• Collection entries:
--
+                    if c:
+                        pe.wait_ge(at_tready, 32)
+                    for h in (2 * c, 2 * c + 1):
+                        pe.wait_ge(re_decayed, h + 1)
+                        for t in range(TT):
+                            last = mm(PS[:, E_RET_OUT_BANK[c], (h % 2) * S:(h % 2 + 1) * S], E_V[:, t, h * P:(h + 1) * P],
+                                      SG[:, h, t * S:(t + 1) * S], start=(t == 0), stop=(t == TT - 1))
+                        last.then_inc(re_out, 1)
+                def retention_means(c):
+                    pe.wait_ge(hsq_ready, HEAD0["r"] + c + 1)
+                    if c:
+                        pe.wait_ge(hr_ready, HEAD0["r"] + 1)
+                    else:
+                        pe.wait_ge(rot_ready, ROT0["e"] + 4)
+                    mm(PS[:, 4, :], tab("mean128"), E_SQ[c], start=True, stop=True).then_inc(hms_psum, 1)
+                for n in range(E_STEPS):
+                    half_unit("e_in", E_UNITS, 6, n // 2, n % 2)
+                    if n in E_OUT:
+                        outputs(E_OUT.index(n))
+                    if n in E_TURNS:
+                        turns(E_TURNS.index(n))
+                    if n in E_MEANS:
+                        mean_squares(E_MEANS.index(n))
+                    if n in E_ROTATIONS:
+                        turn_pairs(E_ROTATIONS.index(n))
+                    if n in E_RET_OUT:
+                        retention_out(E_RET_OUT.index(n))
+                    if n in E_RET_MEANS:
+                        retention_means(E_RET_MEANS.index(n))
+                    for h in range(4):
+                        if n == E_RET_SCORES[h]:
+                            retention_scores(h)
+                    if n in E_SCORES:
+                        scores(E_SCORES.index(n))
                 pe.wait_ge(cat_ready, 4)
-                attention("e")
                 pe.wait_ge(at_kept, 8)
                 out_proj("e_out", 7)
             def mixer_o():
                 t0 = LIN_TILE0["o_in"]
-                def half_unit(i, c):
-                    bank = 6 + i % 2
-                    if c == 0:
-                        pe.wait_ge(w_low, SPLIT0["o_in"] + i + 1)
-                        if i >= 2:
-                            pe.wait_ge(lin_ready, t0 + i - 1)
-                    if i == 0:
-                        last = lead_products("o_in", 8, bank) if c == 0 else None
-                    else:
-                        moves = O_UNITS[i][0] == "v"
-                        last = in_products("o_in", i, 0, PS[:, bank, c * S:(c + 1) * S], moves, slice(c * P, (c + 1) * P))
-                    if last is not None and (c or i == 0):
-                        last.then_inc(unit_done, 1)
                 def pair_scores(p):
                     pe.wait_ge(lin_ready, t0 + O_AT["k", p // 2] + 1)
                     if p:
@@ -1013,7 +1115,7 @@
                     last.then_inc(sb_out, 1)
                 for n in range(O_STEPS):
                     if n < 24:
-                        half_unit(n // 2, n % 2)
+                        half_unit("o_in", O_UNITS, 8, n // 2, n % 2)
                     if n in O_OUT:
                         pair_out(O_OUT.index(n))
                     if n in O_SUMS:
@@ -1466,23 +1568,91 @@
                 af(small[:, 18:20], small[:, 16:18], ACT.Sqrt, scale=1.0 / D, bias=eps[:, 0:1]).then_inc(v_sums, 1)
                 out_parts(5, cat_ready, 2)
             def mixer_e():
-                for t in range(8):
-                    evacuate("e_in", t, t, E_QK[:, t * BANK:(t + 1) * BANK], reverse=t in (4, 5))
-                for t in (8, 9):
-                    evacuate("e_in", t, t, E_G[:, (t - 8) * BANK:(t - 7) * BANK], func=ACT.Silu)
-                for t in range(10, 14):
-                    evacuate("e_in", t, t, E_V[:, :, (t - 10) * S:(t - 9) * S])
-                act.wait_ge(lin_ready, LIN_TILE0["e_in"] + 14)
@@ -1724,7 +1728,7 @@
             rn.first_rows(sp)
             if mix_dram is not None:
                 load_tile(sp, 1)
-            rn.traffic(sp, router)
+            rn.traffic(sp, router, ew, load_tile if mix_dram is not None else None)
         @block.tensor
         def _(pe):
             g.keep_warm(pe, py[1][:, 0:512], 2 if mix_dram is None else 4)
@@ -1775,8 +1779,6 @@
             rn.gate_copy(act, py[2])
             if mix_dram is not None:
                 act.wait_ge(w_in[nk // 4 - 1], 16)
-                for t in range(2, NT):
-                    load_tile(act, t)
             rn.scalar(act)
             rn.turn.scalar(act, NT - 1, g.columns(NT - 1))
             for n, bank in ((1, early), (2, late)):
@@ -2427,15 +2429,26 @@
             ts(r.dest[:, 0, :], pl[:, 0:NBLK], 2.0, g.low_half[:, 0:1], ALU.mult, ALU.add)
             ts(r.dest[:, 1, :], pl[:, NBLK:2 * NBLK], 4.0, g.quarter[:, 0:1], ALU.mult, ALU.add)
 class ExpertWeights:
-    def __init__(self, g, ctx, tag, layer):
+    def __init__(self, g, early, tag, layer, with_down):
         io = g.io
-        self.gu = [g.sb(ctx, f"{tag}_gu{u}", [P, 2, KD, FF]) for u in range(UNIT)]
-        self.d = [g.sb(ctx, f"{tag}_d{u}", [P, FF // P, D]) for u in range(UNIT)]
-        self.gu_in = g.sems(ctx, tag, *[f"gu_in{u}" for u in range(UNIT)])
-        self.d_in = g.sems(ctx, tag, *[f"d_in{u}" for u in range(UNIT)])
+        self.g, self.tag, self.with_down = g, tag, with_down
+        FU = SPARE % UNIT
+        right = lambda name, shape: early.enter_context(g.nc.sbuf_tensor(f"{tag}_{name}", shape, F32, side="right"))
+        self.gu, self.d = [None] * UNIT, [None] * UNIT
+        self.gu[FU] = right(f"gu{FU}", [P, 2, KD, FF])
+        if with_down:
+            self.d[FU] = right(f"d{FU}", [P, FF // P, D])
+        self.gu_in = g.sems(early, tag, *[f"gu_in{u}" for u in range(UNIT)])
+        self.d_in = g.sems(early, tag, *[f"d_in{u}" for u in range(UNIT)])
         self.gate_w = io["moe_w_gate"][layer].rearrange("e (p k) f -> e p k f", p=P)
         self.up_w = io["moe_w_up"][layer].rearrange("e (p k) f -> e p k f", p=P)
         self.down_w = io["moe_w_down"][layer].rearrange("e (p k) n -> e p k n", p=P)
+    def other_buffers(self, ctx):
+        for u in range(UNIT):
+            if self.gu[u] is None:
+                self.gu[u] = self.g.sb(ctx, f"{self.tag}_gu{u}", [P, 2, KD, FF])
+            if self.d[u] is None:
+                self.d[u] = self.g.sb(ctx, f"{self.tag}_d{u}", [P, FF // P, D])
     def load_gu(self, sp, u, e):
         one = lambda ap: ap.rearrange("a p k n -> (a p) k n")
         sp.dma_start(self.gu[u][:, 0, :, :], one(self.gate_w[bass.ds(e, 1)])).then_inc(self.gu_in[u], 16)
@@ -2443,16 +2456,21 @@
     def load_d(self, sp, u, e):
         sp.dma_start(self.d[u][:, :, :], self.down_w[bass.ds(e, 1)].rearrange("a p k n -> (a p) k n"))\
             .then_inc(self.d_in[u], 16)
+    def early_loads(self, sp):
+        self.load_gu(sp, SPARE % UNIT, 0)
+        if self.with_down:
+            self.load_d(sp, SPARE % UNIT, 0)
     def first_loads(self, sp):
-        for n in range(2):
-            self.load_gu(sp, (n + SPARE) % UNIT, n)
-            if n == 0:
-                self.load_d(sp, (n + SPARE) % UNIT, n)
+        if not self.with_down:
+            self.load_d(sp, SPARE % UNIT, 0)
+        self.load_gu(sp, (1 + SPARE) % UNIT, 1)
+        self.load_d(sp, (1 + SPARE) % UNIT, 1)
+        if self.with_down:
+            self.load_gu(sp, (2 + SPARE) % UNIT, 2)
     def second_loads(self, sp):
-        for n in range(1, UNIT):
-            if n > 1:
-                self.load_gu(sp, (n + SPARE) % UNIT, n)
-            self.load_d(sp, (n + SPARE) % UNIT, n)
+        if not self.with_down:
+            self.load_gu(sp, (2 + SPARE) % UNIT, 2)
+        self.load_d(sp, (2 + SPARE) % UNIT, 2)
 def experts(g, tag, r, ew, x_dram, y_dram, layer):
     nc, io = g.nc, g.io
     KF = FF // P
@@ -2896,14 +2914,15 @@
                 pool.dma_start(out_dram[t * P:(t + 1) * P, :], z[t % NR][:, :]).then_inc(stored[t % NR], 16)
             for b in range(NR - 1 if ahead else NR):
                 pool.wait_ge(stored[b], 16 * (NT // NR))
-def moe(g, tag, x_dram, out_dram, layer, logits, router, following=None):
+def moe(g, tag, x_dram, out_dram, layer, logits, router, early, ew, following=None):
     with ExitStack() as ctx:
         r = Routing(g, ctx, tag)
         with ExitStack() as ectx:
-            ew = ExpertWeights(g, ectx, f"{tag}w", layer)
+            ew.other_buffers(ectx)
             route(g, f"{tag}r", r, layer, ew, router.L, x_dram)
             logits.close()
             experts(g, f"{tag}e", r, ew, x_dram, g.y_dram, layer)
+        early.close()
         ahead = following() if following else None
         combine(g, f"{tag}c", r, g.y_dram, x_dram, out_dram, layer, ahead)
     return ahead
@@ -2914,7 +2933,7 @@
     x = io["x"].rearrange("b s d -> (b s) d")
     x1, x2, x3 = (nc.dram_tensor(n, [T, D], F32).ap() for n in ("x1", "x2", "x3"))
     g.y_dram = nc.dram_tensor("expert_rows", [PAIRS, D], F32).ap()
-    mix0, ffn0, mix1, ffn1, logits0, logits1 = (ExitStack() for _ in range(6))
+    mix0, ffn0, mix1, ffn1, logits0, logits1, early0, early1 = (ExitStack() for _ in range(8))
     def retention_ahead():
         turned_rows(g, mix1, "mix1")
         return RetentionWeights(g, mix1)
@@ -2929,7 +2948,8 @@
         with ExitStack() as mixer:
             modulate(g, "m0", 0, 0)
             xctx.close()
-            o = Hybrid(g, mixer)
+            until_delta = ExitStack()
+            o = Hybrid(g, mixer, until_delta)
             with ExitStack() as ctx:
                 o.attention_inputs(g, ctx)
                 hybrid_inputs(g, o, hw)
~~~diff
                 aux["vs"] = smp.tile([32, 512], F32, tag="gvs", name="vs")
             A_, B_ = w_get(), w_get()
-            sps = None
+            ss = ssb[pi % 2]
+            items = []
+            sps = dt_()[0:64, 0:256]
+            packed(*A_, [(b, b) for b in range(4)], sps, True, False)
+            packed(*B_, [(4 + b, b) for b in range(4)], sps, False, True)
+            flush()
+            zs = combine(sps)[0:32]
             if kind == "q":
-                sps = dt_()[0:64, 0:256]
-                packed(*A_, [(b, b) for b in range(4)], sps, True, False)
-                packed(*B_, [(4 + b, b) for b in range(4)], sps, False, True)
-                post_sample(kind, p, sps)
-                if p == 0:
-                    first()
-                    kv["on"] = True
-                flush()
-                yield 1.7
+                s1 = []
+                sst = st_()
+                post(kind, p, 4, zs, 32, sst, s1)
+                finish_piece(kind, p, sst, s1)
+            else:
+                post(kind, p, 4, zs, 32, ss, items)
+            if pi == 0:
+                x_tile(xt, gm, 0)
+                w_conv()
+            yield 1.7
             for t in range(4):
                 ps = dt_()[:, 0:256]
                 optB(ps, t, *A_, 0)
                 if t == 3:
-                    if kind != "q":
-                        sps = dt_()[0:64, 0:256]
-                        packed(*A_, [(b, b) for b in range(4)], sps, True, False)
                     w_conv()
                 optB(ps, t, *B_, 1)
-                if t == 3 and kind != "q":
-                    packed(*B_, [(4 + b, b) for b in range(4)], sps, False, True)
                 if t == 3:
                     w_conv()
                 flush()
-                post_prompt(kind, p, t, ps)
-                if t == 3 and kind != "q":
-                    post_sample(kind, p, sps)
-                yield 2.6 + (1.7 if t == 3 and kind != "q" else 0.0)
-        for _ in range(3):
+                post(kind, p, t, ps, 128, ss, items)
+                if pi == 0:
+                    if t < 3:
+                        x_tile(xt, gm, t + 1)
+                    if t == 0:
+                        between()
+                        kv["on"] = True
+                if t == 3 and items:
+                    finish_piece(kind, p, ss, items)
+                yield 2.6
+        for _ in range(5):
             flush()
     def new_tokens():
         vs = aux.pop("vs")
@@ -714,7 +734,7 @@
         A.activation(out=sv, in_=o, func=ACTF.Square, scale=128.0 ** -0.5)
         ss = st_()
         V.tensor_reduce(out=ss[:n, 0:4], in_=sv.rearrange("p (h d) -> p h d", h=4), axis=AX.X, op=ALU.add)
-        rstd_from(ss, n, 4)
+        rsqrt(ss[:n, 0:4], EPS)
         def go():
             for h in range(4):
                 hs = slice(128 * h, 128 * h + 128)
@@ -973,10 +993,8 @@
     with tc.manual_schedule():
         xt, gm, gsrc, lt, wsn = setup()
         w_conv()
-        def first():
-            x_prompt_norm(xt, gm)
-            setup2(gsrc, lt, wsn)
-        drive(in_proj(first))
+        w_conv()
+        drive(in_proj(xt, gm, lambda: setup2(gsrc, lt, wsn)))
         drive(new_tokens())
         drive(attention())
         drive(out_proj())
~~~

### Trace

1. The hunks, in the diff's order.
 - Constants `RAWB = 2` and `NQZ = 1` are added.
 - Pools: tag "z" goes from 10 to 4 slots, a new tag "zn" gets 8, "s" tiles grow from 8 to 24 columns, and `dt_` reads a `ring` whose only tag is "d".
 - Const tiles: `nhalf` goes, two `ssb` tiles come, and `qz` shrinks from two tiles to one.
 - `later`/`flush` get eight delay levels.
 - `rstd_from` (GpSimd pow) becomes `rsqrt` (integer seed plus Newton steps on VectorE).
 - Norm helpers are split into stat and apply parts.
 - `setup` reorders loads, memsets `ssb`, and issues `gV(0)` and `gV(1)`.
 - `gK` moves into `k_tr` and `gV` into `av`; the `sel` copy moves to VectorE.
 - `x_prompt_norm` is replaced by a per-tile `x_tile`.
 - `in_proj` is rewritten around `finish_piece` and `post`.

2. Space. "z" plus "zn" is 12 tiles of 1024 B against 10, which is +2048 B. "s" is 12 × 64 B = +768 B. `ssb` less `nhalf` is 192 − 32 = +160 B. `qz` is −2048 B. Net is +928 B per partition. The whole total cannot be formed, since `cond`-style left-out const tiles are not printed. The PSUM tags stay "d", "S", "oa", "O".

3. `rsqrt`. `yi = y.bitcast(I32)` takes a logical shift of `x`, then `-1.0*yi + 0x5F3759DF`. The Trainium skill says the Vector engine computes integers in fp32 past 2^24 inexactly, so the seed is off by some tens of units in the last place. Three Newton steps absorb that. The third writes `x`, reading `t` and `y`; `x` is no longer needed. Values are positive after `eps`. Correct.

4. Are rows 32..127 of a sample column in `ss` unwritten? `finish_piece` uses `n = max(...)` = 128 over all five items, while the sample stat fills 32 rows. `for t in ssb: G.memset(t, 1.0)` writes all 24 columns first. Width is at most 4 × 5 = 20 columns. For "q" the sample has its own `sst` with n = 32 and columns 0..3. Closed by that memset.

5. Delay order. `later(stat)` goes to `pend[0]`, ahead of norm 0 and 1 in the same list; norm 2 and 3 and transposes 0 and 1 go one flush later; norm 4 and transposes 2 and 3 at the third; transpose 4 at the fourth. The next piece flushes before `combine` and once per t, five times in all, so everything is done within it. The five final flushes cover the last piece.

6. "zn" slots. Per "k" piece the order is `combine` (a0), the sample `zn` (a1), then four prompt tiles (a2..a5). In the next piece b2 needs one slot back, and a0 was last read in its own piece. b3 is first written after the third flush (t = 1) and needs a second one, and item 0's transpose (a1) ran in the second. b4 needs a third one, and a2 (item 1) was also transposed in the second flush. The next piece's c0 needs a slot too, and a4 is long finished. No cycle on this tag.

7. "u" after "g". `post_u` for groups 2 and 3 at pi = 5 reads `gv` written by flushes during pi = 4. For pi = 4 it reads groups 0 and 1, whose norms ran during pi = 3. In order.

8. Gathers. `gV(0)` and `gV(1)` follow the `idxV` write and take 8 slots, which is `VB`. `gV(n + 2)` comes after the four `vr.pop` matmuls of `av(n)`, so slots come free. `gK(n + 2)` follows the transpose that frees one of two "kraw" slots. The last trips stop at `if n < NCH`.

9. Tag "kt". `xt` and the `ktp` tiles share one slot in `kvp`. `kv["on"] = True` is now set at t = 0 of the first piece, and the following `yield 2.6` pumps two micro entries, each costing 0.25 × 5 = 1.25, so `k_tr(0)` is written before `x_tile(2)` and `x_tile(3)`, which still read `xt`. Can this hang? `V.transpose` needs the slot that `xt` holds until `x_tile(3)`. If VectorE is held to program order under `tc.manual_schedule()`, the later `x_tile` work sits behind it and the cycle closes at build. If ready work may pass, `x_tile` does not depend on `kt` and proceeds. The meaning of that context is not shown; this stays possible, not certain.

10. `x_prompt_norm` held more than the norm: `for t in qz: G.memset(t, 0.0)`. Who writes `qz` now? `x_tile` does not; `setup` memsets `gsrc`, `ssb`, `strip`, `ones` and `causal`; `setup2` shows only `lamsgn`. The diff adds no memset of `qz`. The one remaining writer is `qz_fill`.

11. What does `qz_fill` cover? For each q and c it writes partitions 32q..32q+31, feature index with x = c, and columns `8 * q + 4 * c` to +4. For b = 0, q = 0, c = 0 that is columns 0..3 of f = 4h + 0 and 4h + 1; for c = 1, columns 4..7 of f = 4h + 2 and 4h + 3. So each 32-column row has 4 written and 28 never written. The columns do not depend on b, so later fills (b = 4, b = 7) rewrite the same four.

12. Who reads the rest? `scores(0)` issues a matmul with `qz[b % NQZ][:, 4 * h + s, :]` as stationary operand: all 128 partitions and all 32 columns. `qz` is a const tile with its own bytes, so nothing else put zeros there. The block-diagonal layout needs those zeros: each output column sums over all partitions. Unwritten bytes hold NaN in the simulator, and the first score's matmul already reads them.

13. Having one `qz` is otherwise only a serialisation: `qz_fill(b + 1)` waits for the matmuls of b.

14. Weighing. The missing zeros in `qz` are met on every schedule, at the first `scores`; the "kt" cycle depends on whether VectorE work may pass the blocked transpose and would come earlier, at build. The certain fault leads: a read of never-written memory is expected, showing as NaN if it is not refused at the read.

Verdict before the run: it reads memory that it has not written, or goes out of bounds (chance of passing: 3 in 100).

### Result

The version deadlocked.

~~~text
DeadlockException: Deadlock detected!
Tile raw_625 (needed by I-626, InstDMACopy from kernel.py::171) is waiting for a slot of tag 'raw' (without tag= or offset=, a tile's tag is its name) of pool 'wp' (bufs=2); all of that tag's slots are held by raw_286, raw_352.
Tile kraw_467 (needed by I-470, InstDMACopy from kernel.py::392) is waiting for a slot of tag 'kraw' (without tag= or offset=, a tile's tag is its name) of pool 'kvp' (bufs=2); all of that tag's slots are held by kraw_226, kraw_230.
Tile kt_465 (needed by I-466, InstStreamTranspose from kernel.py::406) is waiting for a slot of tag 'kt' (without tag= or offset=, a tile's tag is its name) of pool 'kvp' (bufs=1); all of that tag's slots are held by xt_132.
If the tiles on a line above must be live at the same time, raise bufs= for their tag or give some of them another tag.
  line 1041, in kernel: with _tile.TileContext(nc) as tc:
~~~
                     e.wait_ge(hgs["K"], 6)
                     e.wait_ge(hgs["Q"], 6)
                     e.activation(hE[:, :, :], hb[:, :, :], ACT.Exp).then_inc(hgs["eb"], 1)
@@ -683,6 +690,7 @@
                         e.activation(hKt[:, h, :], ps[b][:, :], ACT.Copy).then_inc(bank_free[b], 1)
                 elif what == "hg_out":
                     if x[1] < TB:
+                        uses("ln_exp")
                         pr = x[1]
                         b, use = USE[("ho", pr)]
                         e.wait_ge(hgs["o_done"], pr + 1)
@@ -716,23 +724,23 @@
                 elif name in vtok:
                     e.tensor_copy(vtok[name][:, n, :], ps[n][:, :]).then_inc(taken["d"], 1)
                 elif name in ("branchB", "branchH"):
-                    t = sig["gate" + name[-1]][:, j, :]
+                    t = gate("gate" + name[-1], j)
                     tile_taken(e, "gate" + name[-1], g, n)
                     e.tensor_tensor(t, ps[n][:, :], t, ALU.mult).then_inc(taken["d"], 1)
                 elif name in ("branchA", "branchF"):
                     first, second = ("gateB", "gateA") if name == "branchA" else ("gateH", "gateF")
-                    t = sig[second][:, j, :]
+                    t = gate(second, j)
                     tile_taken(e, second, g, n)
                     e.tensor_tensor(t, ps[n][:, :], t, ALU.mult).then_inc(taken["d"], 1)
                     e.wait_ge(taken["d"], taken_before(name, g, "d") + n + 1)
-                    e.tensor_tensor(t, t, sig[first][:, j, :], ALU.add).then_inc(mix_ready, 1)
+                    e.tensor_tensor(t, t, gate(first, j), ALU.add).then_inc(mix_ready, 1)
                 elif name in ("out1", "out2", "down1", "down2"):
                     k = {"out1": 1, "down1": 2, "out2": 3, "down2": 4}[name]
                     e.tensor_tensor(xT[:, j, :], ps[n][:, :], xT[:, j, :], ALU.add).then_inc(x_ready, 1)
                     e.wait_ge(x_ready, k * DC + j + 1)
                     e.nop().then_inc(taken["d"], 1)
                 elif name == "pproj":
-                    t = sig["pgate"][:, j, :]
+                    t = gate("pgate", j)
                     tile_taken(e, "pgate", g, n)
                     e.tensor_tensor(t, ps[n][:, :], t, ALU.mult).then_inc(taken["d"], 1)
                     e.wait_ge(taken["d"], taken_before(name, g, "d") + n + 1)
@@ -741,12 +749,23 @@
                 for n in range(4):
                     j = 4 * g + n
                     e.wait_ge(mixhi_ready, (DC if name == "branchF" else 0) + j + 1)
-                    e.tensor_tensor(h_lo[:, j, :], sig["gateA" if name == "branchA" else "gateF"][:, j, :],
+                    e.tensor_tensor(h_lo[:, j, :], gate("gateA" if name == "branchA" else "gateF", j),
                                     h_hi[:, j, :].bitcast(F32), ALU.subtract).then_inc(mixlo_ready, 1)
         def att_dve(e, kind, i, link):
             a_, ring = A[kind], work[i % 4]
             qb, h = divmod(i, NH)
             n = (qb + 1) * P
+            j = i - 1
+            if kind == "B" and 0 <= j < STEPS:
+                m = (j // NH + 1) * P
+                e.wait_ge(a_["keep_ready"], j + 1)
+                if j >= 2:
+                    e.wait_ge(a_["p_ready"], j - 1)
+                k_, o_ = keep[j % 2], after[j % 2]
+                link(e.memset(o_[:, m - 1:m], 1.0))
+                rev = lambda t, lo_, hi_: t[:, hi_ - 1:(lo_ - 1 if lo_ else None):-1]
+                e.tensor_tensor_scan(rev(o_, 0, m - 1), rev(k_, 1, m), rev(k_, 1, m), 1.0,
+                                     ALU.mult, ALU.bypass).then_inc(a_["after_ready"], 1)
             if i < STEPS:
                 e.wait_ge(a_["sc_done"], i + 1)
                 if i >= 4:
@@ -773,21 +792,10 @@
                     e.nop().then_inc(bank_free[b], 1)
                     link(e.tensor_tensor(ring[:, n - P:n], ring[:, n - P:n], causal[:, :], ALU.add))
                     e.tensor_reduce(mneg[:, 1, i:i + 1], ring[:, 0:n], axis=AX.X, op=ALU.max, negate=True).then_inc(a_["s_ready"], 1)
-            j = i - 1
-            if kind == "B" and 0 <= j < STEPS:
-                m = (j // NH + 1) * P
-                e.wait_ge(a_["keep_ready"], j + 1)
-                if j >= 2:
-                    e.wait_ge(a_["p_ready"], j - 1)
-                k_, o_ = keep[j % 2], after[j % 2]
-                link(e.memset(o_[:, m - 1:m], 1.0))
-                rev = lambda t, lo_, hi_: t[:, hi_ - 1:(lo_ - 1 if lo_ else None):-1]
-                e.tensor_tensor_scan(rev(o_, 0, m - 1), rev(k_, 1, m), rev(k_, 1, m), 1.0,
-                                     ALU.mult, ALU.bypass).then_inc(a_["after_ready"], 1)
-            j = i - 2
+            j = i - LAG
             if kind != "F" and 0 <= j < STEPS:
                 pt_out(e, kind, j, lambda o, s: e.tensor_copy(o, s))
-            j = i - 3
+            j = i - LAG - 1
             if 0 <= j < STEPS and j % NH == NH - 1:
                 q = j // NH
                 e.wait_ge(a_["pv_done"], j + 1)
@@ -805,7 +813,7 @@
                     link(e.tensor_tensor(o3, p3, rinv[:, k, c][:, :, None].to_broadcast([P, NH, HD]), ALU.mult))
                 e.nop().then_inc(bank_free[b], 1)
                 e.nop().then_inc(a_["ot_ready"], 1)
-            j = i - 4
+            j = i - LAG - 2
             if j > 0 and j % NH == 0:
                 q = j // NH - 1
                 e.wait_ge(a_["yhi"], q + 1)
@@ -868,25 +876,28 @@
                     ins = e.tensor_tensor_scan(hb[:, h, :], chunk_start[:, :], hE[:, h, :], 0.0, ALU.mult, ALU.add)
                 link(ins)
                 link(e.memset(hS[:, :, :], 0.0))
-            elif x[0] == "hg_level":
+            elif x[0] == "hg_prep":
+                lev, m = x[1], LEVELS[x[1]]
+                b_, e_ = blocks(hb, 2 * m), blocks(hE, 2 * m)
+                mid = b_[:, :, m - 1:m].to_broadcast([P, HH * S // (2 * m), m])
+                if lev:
--
• Prompt:
Look through the entries above and quote exactly the lines from the line with "The version deadlocked." to the line with "line 1041, in", counting both of those lines.

• Your response:
The version deadlocked.

~~~text
DeadlockException: Deadlock detected!
Tile raw_625 (needed by I-626, InstDMACopy from kernel.py::171) is waiting for a slot of tag 'raw' (without tag= or offset=, a tile's tag is its name) of pool 'wp' (bufs=2); all of that tag's slots are held by raw_286, raw_352.
Tile kraw_467 (needed by I-470, InstDMACopy from kernel.py::392) is waiting for a slot of tag 'kraw' (without tag= or offset=, a tile's tag is its name) of pool 'kvp' (bufs=2); all of that tag's slots are held by kraw_226, kraw_230.
Tile kt_465 (needed by I-466, InstStreamTranspose from kernel.py::406) is waiting for a slot of tag 'kt' (without tag= or offset=, a tile's tag is its name) of pool 'kvp' (bufs=1); all of that tag's slots are held by xt_132.
If the tiles on a line above must be live at the same time, raise bufs= for their tag or give some of them another tag.
  line 1041, in kernel: with _tile.TileContext(nc) as tc:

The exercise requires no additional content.